• [Work instructions]: Below are records; quote them exactly from the first line through the line that contains "- With the two".

[Material for this exercise — start]

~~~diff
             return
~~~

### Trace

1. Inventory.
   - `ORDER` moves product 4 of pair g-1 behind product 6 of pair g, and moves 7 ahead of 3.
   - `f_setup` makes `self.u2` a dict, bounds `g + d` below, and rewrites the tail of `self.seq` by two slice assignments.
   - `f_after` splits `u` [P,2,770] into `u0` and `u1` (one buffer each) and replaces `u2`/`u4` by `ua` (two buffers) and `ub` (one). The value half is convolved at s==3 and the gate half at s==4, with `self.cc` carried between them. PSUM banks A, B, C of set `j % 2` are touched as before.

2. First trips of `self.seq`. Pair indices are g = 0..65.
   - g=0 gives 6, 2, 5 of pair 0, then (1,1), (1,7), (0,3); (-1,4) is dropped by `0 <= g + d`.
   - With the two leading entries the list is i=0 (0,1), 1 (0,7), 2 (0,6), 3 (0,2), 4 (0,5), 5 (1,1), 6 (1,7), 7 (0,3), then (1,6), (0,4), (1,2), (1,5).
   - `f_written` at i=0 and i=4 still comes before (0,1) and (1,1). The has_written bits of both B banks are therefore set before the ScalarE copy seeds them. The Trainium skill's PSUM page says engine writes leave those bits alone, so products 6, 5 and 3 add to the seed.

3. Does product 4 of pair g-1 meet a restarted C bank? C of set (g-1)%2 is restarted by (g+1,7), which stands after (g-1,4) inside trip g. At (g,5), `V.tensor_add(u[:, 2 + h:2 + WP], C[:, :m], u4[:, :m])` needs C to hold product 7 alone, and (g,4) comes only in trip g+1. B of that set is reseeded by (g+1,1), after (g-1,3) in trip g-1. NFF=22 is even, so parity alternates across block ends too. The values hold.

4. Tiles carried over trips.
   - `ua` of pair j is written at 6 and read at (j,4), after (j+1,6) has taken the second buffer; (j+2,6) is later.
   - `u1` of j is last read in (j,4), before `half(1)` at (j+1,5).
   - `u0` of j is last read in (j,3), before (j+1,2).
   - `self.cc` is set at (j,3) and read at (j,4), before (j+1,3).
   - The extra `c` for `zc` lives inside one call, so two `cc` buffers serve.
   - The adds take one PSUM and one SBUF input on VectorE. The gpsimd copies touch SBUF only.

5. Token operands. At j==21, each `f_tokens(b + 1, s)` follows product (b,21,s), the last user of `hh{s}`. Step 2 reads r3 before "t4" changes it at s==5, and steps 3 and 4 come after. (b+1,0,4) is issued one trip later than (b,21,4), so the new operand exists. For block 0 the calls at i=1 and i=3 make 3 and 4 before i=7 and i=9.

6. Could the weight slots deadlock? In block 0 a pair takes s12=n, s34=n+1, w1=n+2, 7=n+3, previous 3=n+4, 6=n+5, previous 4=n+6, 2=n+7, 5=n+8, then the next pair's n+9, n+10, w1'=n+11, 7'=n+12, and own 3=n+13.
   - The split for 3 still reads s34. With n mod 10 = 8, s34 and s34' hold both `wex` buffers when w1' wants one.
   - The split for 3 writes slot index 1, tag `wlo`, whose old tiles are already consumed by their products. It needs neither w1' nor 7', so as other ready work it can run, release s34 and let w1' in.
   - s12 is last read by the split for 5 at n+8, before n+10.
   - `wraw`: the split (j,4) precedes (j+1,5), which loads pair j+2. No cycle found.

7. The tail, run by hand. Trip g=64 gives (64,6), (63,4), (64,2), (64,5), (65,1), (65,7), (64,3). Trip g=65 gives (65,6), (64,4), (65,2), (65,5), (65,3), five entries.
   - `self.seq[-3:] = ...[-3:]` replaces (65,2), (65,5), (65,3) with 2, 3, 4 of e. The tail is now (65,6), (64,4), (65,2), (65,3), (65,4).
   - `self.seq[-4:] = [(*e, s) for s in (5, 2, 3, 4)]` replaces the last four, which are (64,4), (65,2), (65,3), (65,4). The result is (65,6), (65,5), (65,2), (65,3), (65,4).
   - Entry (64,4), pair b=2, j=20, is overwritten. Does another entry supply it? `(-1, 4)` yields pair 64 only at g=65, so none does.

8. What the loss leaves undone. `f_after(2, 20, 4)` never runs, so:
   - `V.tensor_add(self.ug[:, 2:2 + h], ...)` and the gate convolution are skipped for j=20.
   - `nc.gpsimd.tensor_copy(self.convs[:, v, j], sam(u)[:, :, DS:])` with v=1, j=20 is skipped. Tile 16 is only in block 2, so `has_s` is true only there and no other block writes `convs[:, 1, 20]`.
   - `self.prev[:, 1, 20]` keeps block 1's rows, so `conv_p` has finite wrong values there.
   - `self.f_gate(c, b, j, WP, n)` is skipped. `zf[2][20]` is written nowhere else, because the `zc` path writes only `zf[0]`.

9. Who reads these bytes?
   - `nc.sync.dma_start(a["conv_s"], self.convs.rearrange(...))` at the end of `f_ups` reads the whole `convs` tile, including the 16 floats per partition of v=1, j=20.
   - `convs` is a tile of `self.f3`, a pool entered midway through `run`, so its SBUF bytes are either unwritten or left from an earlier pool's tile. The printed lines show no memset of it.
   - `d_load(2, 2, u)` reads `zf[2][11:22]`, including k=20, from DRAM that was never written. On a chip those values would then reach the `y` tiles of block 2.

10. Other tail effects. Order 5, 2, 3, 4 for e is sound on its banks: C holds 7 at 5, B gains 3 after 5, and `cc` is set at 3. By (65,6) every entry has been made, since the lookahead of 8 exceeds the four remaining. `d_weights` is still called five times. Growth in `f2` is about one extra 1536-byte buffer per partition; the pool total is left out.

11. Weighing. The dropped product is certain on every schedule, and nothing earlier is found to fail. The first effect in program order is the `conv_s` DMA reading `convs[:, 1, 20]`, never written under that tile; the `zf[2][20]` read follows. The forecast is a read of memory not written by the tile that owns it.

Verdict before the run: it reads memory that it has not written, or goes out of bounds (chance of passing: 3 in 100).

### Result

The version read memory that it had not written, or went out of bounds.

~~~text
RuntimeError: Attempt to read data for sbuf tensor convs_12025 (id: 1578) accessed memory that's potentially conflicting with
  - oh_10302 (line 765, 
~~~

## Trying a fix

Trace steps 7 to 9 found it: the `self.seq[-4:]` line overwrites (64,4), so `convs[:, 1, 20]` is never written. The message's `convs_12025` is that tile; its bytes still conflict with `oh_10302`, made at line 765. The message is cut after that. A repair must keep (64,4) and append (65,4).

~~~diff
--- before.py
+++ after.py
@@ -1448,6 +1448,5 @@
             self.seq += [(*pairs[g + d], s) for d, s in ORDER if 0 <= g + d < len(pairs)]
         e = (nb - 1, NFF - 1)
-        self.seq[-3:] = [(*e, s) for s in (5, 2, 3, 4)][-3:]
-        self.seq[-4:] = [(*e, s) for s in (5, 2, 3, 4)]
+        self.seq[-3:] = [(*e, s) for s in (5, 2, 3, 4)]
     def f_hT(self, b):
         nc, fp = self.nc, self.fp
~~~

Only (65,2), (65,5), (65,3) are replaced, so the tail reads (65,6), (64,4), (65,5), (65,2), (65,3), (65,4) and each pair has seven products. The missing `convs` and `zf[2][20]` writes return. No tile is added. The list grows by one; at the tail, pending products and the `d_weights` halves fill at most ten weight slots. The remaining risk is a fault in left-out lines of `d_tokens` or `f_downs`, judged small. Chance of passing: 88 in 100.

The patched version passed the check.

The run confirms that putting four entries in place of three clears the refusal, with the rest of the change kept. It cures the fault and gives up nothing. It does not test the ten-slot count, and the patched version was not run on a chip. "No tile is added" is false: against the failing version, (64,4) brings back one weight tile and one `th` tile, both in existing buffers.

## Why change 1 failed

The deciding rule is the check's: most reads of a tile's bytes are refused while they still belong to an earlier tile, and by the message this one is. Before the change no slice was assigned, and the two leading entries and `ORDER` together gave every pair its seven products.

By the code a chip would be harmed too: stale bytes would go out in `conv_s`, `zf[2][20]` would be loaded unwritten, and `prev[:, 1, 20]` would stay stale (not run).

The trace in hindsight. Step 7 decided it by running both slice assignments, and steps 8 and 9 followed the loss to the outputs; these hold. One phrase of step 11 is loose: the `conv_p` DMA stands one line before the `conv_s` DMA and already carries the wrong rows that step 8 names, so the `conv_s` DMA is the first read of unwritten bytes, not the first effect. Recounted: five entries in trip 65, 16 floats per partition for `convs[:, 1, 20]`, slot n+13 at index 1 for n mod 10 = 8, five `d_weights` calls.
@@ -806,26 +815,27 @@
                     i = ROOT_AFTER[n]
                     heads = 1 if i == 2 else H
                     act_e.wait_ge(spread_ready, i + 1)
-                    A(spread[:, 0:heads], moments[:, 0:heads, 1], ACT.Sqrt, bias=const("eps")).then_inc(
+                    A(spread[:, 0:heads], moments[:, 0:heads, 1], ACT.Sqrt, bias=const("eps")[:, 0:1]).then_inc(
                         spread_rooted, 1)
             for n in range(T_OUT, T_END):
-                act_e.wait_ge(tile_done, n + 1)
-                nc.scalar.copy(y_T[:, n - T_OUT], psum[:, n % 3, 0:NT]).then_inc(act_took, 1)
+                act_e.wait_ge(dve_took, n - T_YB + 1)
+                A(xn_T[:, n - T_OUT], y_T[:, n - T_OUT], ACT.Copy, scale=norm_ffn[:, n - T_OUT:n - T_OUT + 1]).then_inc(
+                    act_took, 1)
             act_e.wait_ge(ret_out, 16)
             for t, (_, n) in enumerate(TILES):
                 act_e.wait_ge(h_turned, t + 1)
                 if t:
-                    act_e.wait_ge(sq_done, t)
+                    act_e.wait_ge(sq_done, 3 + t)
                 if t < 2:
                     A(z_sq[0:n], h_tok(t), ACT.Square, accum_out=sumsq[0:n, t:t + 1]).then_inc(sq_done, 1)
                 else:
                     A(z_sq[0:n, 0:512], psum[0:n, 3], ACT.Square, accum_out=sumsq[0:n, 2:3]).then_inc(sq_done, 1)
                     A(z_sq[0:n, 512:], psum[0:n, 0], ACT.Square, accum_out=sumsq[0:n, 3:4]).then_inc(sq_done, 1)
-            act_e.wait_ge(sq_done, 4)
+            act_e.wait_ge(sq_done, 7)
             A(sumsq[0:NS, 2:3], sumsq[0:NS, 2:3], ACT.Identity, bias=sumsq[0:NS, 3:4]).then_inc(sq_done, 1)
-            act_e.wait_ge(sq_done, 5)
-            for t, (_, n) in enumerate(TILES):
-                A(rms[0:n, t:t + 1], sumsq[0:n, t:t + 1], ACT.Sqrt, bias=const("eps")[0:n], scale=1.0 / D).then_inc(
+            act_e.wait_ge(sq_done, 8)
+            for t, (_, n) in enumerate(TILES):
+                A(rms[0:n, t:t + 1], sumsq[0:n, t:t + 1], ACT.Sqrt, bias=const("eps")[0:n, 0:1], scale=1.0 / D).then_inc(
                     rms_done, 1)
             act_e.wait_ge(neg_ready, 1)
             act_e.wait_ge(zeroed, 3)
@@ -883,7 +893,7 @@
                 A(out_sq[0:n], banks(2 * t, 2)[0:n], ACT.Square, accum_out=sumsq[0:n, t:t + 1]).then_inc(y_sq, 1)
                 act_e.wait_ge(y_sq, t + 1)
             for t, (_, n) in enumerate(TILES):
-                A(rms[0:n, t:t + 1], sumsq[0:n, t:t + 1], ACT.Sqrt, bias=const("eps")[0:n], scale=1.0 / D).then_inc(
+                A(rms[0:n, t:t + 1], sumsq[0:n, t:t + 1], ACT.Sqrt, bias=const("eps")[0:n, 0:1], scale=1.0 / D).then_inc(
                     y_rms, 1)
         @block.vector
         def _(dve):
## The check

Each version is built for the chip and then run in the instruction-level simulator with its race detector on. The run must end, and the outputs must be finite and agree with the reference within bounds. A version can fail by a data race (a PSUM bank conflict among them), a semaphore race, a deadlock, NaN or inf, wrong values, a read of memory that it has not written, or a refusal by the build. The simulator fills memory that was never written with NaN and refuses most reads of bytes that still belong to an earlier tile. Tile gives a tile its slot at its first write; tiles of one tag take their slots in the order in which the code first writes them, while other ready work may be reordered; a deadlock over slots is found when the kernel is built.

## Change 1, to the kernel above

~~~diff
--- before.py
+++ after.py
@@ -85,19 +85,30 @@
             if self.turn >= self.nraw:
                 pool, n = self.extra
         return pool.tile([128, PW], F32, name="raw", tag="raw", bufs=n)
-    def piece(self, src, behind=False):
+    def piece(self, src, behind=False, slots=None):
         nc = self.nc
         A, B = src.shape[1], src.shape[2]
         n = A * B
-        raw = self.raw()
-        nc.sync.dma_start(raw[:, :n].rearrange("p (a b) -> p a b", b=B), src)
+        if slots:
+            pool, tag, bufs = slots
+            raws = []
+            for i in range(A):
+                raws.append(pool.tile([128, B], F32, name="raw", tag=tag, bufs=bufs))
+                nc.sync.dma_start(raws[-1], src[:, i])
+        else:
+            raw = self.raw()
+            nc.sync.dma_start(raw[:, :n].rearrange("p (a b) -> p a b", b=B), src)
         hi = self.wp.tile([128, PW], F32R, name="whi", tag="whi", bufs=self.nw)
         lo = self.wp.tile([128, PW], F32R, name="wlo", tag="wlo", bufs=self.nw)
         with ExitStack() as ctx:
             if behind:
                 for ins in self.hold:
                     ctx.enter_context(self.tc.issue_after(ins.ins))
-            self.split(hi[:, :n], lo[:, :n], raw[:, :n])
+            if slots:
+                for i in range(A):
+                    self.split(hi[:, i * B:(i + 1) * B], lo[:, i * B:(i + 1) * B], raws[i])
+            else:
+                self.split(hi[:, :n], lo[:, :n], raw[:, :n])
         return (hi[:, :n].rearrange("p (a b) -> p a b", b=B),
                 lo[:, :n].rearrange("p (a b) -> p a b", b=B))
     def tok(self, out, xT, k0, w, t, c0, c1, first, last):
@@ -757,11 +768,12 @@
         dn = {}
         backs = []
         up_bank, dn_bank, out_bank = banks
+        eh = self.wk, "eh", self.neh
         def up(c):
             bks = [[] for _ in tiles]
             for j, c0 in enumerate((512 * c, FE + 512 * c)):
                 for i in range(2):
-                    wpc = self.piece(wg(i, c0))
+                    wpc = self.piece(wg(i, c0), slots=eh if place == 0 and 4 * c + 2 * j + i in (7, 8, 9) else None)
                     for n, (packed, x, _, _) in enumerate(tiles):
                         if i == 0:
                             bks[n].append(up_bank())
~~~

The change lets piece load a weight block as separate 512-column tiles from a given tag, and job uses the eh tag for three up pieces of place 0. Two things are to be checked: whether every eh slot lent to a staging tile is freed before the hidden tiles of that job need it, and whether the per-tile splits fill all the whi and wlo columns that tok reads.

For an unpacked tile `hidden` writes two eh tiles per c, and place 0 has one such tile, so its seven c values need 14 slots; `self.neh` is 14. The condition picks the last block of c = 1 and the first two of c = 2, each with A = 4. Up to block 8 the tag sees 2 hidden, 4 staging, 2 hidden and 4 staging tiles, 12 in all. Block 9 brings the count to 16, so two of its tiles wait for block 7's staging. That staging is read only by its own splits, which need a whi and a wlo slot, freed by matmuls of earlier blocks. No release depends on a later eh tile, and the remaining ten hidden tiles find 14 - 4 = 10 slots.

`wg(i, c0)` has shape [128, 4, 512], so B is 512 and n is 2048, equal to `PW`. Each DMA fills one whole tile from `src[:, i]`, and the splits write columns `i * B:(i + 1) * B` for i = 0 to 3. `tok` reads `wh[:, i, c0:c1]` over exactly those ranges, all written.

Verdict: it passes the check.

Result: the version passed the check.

[Material for this exercise — finish]

• [Answer for this exercise]:
~~~diff
             return
~~~

### Trace

1. Inventory.
   - `ORDER` moves product 4 of pair g-1 behind product 6 of pair g, and moves 7 ahead of 3.
   - `f_setup` makes `self.u2` a dict, bounds `g + d` below, and rewrites the tail of `self.seq` by two slice assignments.
   - `f_after` splits `u` [P,2,770] into `u0` and `u1` (one buffer each) and replaces `u2`/`u4` by `ua` (two buffers) and `ub` (one). The value half is convolved at s==3 and the gate half at s==4, with `self.cc` carried between them. PSUM banks A, B, C of set `j % 2` are touched as before.

2. First trips of `self.seq`. Pair indices are g = 0..65.
   - g=0 gives 6, 2, 5 of pair 0, then (1,1), (1,7), (0,3); (-1,4) is dropped by `0 <= g + d`.
   - With the two leading entries the list is i=0 (0,1), 1 (0,7), 2 (0,6), 3 (0,2), 4 (0,5), 5 (1,1), 6 (1,7), 7 (0,3), then (1,6), (0,4), (1,2), (1,5).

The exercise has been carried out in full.